→ Task directions
For the entries below, state how many lines contain the word "data" and add nothing else.

-- Opening Marker --

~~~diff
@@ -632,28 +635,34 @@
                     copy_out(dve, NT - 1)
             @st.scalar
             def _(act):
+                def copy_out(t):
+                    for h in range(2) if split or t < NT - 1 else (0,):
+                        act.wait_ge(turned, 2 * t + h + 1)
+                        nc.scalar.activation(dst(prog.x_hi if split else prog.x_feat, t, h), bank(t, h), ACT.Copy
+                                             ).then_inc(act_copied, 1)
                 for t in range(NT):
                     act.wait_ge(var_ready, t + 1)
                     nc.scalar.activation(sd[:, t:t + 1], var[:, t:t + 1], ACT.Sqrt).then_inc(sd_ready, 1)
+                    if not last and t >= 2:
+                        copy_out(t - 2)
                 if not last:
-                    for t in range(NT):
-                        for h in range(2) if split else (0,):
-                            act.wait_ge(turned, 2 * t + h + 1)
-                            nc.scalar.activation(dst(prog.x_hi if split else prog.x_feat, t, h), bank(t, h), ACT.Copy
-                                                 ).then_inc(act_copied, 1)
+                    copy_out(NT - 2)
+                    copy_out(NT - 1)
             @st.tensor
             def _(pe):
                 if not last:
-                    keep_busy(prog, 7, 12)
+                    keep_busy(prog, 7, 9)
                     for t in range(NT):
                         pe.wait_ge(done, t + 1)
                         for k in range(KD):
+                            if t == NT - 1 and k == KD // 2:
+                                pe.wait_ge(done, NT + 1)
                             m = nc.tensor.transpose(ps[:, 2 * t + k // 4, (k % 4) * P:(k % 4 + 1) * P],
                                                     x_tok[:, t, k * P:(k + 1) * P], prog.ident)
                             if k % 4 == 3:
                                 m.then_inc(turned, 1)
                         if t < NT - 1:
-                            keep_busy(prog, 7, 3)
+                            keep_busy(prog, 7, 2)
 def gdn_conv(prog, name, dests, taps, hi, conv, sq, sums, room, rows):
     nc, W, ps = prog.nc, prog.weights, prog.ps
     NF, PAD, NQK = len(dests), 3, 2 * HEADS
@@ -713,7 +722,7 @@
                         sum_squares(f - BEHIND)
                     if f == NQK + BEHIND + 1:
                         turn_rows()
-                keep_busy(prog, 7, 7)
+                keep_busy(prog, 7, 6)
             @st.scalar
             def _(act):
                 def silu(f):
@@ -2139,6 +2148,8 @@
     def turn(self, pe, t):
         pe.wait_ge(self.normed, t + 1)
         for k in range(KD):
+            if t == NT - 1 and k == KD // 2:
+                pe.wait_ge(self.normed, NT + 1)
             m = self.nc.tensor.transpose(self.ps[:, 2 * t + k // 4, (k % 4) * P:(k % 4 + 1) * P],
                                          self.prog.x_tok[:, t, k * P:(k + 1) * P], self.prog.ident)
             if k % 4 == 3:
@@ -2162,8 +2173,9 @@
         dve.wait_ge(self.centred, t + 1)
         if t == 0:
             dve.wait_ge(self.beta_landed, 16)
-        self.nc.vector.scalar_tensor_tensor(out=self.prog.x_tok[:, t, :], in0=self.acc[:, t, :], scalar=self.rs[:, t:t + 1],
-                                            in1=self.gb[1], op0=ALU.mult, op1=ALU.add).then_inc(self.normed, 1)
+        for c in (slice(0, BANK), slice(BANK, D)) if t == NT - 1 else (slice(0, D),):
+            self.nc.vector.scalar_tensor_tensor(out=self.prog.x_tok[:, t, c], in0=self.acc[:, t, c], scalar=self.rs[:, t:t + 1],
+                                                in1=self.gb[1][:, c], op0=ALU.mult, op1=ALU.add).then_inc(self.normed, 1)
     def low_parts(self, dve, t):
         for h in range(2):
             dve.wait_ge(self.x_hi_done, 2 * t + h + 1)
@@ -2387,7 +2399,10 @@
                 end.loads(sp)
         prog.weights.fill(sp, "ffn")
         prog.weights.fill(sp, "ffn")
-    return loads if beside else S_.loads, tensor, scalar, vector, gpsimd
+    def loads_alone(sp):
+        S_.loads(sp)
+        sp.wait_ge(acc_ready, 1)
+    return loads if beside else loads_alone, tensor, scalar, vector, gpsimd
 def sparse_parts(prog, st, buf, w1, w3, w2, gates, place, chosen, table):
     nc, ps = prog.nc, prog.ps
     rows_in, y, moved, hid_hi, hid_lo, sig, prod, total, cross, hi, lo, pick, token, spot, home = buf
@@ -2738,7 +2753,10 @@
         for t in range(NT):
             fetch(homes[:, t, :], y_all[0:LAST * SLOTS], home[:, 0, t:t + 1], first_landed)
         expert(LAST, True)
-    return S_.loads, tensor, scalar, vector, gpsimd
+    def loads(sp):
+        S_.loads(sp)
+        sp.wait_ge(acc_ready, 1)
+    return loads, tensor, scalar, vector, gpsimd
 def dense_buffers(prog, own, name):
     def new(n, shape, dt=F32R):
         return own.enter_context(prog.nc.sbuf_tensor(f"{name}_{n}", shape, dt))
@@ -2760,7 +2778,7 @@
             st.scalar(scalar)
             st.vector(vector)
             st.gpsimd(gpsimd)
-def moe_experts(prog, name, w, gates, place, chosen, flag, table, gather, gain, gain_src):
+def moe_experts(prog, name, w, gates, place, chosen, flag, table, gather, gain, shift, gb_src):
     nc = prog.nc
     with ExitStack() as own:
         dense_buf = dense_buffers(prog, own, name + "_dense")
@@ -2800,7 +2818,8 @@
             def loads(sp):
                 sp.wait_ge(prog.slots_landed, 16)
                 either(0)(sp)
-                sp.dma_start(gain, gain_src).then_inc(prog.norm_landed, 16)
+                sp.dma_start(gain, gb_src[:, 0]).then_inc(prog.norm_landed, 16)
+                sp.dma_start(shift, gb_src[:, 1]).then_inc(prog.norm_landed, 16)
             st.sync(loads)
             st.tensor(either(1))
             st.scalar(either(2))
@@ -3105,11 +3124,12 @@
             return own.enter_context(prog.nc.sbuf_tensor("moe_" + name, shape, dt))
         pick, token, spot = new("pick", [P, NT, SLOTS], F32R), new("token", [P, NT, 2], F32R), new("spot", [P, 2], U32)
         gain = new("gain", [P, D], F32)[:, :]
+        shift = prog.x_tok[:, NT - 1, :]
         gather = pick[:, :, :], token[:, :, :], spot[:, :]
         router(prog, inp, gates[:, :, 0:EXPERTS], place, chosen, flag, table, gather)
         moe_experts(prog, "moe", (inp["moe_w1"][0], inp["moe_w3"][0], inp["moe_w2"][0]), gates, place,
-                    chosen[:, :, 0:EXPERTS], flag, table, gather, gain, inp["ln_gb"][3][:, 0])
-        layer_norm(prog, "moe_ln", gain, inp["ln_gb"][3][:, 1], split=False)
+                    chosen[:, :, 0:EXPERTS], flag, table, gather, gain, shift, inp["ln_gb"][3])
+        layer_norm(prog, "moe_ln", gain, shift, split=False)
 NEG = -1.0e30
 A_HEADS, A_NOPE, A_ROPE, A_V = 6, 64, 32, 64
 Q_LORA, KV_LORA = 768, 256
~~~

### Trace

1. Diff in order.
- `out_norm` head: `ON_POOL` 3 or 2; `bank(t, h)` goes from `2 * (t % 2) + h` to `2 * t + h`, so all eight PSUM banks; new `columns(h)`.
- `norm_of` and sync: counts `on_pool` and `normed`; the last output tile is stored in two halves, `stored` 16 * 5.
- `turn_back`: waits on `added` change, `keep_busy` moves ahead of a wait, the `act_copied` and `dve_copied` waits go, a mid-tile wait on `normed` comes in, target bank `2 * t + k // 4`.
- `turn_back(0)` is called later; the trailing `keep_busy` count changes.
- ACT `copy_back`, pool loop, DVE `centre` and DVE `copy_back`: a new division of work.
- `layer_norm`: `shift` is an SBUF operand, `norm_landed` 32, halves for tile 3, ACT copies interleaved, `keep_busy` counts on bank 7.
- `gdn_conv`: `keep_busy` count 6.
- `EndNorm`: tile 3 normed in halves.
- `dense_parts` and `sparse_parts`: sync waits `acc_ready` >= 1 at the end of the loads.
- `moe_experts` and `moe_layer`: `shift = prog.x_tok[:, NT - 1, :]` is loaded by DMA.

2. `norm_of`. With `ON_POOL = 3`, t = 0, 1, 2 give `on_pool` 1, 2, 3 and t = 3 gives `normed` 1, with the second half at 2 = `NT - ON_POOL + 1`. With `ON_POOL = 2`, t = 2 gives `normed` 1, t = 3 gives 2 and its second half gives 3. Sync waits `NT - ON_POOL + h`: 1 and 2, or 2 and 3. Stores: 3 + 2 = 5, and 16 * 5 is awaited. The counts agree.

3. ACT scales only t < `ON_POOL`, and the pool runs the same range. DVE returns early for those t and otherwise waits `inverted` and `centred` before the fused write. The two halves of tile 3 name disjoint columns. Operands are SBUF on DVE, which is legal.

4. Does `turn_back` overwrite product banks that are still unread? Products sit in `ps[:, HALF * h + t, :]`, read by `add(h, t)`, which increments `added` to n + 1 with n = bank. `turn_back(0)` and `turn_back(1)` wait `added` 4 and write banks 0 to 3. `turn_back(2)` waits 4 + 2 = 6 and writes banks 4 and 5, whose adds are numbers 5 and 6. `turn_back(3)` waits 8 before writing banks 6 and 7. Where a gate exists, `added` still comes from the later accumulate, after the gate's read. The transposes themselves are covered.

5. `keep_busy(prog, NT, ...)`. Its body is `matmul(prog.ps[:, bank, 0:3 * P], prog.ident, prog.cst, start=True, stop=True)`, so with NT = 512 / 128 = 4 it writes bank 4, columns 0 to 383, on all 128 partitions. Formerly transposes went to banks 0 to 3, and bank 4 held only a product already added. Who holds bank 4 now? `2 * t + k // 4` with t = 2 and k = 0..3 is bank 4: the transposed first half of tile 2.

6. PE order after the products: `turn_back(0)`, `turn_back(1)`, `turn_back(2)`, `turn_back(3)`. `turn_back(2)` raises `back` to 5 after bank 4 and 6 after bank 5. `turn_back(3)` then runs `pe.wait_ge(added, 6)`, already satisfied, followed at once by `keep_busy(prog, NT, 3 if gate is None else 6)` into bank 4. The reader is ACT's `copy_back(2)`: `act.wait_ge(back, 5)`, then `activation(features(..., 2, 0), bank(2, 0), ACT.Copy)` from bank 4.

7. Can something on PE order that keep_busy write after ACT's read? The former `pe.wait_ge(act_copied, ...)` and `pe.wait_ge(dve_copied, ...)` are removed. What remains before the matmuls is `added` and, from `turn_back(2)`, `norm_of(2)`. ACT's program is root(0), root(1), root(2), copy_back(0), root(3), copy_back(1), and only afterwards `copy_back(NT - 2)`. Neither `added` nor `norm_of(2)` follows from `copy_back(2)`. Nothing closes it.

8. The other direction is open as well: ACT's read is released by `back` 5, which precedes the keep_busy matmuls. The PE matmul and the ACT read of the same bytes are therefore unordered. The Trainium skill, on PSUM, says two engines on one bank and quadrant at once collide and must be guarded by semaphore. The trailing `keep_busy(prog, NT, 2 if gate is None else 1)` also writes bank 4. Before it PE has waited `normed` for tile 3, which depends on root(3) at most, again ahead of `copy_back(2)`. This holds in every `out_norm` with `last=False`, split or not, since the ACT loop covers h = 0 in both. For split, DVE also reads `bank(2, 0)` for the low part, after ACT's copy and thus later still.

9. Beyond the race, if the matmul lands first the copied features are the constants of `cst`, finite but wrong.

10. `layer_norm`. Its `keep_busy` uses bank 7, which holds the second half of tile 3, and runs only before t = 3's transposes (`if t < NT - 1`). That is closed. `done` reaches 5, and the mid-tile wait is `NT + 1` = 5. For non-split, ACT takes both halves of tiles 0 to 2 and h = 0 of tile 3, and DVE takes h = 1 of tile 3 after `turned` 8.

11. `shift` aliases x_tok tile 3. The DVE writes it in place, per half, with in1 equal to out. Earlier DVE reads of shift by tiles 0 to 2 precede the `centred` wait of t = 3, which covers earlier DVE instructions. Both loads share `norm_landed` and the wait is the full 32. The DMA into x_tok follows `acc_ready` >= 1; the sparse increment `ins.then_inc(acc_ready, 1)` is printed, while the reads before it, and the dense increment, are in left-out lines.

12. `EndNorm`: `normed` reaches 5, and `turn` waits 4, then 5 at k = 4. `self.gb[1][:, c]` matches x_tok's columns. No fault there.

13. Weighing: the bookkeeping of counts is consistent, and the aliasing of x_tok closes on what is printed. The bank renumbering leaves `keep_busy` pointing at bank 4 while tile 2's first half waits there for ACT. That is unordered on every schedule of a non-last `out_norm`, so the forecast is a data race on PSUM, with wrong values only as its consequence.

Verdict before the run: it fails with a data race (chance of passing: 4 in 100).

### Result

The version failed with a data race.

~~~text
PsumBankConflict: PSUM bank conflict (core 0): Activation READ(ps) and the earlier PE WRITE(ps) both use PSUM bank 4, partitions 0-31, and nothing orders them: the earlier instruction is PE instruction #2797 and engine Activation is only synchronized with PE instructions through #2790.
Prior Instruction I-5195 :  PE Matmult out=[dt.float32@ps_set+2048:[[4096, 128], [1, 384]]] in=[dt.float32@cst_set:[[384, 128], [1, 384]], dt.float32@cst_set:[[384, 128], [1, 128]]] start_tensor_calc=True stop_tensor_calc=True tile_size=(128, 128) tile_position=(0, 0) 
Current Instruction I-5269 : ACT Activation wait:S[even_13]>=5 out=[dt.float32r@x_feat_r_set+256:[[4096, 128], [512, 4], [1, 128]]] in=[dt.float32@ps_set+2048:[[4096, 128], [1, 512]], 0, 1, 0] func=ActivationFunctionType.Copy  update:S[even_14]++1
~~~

-- Closing Marker --

→ Result for this exercise
3